**ACTIVITY**
Every line from the one containing "5. Preamble, last" to the one containing "keeps both keys." in the records below, both included, must be set down exactly, and no other line.

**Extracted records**
#####
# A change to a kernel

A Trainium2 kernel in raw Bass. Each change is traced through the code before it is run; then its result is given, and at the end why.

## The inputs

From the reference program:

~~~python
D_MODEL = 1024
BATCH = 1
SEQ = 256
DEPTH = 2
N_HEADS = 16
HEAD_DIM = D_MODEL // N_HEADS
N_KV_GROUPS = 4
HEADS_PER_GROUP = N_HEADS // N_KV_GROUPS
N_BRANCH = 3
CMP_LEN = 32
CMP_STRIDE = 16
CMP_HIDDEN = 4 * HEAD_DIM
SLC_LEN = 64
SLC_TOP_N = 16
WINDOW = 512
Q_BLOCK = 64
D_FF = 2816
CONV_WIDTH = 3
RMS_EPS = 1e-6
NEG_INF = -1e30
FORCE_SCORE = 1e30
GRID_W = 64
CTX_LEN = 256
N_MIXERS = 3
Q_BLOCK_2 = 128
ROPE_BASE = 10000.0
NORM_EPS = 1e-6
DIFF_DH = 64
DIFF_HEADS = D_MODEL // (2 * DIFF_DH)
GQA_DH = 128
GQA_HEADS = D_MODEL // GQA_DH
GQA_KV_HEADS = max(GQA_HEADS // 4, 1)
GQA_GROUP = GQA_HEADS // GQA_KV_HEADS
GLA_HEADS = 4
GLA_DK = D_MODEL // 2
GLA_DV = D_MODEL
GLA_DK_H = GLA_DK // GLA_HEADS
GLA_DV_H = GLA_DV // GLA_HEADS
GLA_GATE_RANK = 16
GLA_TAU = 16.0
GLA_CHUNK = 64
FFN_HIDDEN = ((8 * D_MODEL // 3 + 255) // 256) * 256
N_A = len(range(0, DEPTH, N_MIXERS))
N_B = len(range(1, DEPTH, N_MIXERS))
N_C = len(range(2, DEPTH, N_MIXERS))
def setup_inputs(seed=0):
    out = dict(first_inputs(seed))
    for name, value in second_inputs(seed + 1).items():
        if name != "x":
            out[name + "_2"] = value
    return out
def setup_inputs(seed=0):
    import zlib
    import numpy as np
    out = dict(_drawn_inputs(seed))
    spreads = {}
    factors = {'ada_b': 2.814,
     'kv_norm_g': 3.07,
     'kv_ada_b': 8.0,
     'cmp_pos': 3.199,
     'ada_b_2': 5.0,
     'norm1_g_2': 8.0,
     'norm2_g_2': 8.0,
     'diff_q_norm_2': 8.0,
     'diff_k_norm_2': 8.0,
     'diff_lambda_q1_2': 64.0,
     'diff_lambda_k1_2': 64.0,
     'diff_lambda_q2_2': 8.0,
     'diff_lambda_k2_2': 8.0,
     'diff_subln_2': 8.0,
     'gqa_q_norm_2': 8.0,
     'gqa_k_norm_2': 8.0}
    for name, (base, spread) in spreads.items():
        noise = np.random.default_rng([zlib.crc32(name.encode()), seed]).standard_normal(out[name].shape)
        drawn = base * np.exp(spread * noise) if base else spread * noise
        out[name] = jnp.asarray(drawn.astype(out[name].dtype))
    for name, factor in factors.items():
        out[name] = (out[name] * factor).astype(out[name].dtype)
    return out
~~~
#####
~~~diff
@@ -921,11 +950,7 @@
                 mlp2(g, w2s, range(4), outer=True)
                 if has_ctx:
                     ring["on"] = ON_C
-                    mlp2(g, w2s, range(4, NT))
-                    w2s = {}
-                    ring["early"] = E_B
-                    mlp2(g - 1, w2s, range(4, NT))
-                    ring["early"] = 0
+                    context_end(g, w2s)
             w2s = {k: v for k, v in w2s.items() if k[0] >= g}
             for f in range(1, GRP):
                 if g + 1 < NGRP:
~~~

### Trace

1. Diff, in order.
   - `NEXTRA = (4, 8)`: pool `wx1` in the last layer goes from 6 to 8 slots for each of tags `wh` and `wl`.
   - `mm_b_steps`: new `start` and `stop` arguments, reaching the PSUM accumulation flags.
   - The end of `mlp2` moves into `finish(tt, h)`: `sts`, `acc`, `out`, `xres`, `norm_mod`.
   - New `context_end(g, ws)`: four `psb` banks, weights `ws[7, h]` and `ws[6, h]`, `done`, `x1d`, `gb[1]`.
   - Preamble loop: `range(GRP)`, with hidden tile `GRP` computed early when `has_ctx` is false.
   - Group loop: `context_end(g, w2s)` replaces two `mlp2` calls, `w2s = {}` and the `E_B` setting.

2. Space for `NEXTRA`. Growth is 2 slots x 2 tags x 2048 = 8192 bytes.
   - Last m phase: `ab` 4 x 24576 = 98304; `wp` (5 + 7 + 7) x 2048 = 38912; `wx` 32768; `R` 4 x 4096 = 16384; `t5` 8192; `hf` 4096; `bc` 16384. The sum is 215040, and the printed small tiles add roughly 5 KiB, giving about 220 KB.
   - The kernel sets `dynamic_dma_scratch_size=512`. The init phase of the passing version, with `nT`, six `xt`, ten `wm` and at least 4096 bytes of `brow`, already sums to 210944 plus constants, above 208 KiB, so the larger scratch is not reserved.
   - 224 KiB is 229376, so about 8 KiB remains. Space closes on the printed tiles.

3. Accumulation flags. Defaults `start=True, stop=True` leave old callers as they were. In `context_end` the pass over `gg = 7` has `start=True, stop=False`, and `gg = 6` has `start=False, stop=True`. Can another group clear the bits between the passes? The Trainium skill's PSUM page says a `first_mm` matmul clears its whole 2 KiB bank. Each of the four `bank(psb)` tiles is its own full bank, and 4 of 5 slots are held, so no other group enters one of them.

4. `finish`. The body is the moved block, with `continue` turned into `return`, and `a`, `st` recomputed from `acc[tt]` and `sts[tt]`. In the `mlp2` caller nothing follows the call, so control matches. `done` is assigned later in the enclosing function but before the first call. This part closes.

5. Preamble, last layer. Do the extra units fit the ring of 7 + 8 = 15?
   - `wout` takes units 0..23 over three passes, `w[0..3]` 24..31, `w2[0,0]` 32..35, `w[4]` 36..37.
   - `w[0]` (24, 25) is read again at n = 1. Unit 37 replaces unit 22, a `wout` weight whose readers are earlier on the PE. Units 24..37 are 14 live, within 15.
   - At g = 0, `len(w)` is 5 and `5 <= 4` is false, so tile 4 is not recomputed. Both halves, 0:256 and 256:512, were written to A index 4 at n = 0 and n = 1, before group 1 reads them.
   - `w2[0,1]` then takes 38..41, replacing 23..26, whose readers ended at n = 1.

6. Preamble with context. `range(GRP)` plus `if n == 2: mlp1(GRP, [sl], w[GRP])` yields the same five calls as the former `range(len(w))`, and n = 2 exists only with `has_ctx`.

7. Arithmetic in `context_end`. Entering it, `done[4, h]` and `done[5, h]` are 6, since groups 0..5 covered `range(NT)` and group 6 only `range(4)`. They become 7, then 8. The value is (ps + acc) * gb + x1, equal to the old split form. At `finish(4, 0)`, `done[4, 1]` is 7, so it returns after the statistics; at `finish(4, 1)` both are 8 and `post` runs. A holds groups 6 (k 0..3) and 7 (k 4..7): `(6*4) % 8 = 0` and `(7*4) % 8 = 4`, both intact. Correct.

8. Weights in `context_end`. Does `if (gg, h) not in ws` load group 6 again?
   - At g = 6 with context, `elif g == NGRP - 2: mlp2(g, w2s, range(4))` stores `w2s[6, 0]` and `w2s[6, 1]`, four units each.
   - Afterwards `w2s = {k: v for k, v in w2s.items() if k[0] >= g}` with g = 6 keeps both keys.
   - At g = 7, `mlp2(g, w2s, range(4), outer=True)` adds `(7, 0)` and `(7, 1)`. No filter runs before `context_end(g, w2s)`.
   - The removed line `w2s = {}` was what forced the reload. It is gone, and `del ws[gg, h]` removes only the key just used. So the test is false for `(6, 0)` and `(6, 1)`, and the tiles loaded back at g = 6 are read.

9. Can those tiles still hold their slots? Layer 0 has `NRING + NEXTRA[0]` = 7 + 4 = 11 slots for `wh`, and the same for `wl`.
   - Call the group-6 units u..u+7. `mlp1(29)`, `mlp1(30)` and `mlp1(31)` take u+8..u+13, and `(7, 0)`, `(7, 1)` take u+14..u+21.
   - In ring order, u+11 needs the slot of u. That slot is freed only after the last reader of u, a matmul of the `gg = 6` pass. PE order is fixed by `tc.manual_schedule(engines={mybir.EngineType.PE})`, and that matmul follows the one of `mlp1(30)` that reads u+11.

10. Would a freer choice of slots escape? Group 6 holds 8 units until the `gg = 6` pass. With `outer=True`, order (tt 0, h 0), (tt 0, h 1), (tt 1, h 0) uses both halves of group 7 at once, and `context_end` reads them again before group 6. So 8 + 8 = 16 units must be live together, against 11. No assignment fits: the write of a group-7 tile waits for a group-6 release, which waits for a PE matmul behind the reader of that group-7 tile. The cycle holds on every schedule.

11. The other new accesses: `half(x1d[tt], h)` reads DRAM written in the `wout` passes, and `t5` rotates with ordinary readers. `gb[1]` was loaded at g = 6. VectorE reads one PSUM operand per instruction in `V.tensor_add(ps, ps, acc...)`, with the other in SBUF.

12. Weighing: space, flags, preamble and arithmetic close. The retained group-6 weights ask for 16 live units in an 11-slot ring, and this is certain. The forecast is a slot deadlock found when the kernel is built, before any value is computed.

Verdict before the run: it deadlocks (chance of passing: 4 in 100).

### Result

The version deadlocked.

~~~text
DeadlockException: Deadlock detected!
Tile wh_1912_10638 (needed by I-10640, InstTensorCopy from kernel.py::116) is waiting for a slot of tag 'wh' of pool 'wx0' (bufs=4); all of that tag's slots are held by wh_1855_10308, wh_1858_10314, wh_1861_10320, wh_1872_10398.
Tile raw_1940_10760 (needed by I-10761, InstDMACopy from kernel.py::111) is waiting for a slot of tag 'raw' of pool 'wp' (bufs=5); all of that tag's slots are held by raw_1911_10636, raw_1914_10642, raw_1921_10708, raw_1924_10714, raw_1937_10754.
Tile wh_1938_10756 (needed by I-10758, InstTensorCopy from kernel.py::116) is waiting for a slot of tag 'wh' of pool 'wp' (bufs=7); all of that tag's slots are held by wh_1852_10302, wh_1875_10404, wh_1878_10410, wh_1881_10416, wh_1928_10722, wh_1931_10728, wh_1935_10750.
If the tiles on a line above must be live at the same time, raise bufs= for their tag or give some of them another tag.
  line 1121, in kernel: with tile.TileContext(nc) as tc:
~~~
#####
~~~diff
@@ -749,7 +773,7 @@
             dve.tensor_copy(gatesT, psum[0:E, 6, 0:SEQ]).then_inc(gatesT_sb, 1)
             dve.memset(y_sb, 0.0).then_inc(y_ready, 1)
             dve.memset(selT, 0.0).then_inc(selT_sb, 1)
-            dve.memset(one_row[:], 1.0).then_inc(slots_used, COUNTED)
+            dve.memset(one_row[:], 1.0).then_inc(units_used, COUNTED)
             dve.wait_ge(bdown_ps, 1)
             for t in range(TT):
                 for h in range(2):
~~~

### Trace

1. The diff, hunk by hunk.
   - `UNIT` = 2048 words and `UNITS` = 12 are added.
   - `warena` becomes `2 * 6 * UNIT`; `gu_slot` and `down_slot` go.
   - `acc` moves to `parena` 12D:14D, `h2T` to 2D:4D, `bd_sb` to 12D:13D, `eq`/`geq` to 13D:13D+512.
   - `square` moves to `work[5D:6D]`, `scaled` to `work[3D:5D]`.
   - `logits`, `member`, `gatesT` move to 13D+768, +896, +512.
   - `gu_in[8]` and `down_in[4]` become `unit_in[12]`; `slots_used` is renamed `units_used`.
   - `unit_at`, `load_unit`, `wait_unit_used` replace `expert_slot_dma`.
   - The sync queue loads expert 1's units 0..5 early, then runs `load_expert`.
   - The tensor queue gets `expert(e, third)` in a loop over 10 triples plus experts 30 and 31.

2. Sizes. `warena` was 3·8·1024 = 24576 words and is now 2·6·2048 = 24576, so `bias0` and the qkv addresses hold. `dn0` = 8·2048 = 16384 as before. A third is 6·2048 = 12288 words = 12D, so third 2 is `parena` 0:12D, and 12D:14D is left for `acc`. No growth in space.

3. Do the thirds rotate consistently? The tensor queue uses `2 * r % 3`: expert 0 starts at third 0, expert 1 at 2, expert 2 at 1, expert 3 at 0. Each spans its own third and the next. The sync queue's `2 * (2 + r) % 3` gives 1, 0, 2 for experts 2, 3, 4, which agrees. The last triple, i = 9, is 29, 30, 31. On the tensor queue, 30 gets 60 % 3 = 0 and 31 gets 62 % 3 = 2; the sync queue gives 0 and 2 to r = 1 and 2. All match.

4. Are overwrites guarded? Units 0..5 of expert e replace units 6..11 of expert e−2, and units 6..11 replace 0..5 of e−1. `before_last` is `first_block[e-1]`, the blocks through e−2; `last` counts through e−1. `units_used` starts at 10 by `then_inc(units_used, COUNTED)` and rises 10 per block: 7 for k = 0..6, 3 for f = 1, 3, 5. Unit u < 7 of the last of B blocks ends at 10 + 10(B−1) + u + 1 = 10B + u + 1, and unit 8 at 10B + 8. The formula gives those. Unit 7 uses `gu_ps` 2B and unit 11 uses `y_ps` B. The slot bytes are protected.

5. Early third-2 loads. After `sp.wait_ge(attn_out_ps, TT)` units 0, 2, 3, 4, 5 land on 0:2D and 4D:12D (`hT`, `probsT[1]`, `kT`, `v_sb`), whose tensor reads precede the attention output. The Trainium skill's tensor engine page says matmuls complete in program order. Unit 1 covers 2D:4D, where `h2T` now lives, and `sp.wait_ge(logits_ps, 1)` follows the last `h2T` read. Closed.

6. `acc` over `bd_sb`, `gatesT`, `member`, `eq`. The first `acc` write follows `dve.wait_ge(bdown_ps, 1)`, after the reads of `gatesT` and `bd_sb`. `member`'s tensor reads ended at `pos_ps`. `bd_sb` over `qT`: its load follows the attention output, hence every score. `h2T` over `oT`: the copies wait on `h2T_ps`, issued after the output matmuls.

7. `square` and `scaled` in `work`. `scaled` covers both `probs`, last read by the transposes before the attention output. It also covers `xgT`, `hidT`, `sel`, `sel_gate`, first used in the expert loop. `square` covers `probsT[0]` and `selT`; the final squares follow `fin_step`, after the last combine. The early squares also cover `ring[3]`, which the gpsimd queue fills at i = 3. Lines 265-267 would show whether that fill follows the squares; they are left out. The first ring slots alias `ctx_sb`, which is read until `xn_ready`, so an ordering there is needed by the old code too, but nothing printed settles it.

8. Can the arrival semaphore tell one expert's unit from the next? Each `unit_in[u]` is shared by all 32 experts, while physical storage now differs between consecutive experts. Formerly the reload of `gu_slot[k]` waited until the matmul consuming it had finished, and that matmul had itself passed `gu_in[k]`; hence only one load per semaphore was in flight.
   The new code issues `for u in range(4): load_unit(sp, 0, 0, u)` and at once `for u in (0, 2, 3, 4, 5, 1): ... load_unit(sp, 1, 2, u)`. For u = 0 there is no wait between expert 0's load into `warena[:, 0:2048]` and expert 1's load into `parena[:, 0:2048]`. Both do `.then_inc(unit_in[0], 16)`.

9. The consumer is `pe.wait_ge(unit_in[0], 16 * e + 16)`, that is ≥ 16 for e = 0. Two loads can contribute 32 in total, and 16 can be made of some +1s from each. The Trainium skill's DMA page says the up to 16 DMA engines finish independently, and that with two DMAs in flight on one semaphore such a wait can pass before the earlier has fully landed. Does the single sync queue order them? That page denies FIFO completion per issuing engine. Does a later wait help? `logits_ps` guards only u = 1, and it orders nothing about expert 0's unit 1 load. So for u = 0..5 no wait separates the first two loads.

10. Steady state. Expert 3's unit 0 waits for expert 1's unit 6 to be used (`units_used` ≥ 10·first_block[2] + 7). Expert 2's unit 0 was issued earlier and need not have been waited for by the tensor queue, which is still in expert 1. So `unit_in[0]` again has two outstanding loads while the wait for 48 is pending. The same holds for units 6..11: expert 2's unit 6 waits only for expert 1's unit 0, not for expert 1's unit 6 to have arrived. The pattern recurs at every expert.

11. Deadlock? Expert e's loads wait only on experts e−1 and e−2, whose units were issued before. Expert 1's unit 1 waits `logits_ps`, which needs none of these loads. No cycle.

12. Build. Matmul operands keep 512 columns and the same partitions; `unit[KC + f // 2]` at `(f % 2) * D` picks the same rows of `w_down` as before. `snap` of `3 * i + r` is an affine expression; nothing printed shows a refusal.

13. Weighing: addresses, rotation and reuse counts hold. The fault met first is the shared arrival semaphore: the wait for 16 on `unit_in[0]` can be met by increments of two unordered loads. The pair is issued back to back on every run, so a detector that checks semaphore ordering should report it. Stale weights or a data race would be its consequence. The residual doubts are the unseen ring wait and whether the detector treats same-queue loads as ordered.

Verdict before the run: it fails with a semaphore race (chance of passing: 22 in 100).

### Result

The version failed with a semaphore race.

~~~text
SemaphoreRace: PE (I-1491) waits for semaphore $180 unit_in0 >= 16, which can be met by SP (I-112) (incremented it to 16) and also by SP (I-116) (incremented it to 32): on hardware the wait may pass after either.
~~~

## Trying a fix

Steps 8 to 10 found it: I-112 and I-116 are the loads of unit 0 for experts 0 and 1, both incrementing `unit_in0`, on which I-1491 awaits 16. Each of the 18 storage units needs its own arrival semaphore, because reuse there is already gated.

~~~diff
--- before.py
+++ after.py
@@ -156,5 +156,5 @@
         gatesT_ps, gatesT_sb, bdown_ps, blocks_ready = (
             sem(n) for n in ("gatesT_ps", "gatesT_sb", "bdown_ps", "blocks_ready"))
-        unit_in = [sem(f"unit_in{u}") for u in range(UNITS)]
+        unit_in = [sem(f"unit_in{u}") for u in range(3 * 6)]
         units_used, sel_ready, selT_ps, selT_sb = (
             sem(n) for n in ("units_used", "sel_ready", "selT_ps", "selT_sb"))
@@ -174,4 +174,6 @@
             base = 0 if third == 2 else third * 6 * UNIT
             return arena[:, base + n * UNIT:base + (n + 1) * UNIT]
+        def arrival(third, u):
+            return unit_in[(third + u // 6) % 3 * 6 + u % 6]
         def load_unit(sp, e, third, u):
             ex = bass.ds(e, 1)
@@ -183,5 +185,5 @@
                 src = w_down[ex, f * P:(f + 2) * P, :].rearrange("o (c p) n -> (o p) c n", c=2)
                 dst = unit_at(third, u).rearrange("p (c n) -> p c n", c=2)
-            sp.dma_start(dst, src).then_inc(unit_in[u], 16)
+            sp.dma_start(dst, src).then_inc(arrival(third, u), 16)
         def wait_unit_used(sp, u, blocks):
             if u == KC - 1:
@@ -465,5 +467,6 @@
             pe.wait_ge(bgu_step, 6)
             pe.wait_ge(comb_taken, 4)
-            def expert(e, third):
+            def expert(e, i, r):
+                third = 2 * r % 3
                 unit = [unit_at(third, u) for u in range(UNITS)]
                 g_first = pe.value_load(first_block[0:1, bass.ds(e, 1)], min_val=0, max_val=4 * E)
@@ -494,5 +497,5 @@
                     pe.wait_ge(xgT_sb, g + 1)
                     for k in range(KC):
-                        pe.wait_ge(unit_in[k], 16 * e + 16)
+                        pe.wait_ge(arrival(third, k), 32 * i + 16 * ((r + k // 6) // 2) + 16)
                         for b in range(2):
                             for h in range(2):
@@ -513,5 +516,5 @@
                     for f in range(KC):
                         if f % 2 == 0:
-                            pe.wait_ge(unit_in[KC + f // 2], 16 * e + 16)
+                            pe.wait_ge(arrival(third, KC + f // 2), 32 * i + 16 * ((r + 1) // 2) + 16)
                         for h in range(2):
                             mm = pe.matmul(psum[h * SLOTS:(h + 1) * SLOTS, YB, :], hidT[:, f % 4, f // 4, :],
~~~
#####
**COMPLETED TASK**
5. Preamble, last layer. Do the extra units fit the ring of 7 + 8 = 15?
   - `wout` takes units 0..23 over three passes, `w[0..3]` 24..31, `w2[0,0]` 32..35, `w[4]` 36..37.
   - `w[0]` (24, 25) is read again at n = 1. Unit 37 replaces unit 22, a `wout` weight whose readers are earlier on the PE. Units 24..37 are 14 live, within 15.
   - At g = 0, `len(w)` is 5 and `5 <= 4` is false, so tile 4 is not recomputed. Both halves, 0:256 and 256:512, were written to A index 4 at n = 0 and n = 1, before group 1 reads them.
   - `w2[0,1]` then takes 38..41, replacing 23..26, whose readers ended at n = 1.

6. Preamble with context. `range(GRP)` plus `if n == 2: mlp1(GRP, [sl], w[GRP])` yields the same five calls as the former `range(len(w))`, and n = 2 exists only with `has_ctx`.

7. Arithmetic in `context_end`. Entering it, `done[4, h]` and `done[5, h]` are 6, since groups 0..5 covered `range(NT)` and group 6 only `range(4)`. They become 7, then 8. The value is (ps + acc) * gb + x1, equal to the old split form. At `finish(4, 0)`, `done[4, 1]` is 7, so it returns after the statistics; at `finish(4, 1)` both are 8 and `post` runs. A holds groups 6 (k 0..3) and 7 (k 4..7): `(6*4) % 8 = 0` and `(7*4) % 8 = 4`, both intact. Correct.

8. Weights in `context_end`. Does `if (gg, h) not in ws` load group 6 again?
   - At g = 6 with context, `elif g == NGRP - 2: mlp2(g, w2s, range(4))` stores `w2s[6, 0]` and `w2s[6, 1]`, four units each.
   - Afterwards `w2s = {k: v for k, v in w2s.items() if k[0] >= g}` with g = 6 keeps both keys.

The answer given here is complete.